▶ [INFORMATION PROVIDED]

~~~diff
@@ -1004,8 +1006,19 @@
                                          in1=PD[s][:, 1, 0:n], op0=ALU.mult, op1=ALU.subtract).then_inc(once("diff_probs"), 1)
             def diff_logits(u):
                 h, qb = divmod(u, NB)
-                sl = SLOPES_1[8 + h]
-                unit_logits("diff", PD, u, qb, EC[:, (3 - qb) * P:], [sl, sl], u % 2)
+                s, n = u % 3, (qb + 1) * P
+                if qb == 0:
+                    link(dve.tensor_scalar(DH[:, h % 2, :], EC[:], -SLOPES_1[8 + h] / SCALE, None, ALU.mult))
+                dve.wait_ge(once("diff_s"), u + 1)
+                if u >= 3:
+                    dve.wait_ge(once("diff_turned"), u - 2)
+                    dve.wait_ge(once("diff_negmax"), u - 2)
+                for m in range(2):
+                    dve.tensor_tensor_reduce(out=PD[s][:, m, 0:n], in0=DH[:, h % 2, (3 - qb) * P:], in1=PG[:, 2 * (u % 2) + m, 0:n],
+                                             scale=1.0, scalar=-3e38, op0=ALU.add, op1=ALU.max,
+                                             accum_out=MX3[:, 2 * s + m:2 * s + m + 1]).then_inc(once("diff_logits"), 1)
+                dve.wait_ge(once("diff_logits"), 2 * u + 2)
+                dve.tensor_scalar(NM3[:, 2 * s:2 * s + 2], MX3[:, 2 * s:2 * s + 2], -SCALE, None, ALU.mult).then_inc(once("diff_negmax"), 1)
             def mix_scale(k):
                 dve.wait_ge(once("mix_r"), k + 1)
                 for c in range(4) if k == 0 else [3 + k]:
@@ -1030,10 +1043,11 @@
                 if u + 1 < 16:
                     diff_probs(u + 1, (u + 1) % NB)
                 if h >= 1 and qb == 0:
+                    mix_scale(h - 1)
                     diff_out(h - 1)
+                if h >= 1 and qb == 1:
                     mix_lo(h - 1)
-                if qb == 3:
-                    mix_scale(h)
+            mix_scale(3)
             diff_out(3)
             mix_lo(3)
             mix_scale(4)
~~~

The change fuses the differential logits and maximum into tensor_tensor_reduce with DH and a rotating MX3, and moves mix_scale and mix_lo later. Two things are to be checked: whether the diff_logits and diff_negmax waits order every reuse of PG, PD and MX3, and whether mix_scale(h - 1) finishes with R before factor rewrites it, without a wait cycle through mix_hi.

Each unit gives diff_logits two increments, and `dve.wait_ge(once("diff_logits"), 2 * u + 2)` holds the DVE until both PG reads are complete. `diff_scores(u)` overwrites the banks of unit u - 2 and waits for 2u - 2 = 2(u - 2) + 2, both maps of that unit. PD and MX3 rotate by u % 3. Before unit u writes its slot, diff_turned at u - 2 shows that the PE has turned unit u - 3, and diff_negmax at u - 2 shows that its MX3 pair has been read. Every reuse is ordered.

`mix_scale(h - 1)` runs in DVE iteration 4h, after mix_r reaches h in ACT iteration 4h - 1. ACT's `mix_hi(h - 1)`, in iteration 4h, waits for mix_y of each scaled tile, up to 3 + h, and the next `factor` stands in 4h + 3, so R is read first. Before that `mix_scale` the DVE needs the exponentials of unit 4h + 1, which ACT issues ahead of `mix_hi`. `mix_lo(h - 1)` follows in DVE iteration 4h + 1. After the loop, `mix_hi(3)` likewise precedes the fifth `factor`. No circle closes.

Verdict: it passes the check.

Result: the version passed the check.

▶ [THE PROBLEM] Write the data out once more, exactly as it was given.

▶ [SOLUTION BELOW]
~~~diff
@@ -1004,8 +1006,19 @@
                                          in1=PD[s][:, 1, 0:n], op0=ALU.mult, op1=ALU.subtract).then_inc(once("diff_probs"), 1)
             def diff_logits(u):
                 h, qb = divmod(u, NB)
-                sl = SLOPES_1[8 + h]
-                unit_logits("diff", PD, u, qb, EC[:, (3 - qb) * P:], [sl, sl], u % 2)
+                s, n = u % 3, (qb + 1) * P
+                if qb == 0:
+                    link(dve.tensor_scalar(DH[:, h % 2, :], EC[:], -SLOPES_1[8 + h] / SCALE, None, ALU.mult))
+                dve.wait_ge(once("diff_s"), u + 1)
+                if u >= 3:
+                    dve.wait_ge(once("diff_turned"), u - 2)
+                    dve.wait_ge(once("diff_negmax"), u - 2)
+                for m in range(2):
+                    dve.tensor_tensor_reduce(out=PD[s][:, m, 0:n], in0=DH[:, h % 2, (3 - qb) * P:], in1=PG[:, 2 * (u % 2) + m, 0:n],
+                                             scale=1.0, scalar=-3e38, op0=ALU.add, op1=ALU.max,
+                                             accum_out=MX3[:, 2 * s + m:2 * s + m + 1]).then_inc(once("diff_logits"), 1)
+                dve.wait_ge(once("diff_logits"), 2 * u + 2)
+                dve.tensor_scalar(NM3[:, 2 * s:2 * s + 2], MX3[:, 2 * s:2 * s + 2], -SCALE, None, ALU.mult).then_inc(once("diff_negmax"), 1)
             def mix_scale(k):
                 dve.wait_ge(once("mix_r"), k + 1)
                 for c in range(4) if k == 0 else [3 + k]:
@@ -1030,10 +1043,11 @@
                 if u + 1 < 16:
                     diff_probs(u + 1, (u + 1) % NB)
                 if h >= 1 and qb == 0:
+                    mix_scale(h - 1)
                     diff_out(h - 1)
+                if h >= 1 and qb == 1:
                     mix_lo(h - 1)
-                if qb == 3:
-                    mix_scale(h)
+            mix_scale(3)
             diff_out(3)
             mix_lo(3)
             mix_scale(4)
~~~

The change fuses the differential logits and maximum into tensor_tensor_reduce with DH and a rotating MX3, and moves mix_scale and mix_lo later. Two things are to be checked: whether the diff_logits and diff_negmax waits order every reuse of PG, PD and MX3, and whether mix_scale(h - 1) finishes with R before factor rewrites it, without a wait cycle through mix_hi.

Each unit gives diff_logits two increments, and `dve.wait_ge(once("diff_logits"), 2 * u + 2)` holds the DVE until both PG reads are complete. `diff_scores(u)` overwrites the banks of unit u - 2 and waits for 2u - 2 = 2(u - 2) + 2, both maps of that unit. PD and MX3 rotate by u % 3. Before unit u writes its slot, diff_turned at u - 2 shows that the PE has turned unit u - 3, and diff_negmax at u - 2 shows that its MX3 pair has been read. Every reuse is ordered.

`mix_scale(h - 1)` runs in DVE iteration 4h, after mix_r reaches h in ACT iteration 4h - 1. ACT's `mix_hi(h - 1)`, in iteration 4h, waits for mix_y of each scaled tile, up to 3 + h, and the next `factor` stands in 4h + 3, so R is read first. Before that `mix_scale` the DVE needs the exponentials of unit 4h + 1, which ACT issues ahead of `mix_hi`. `mix_lo(h - 1)` follows in DVE iteration 4h + 1. After the loop, `mix_hi(3)` likewise precedes the fifth `factor`. No circle closes.

Verdict: it passes the check.

Result: the version passed the check.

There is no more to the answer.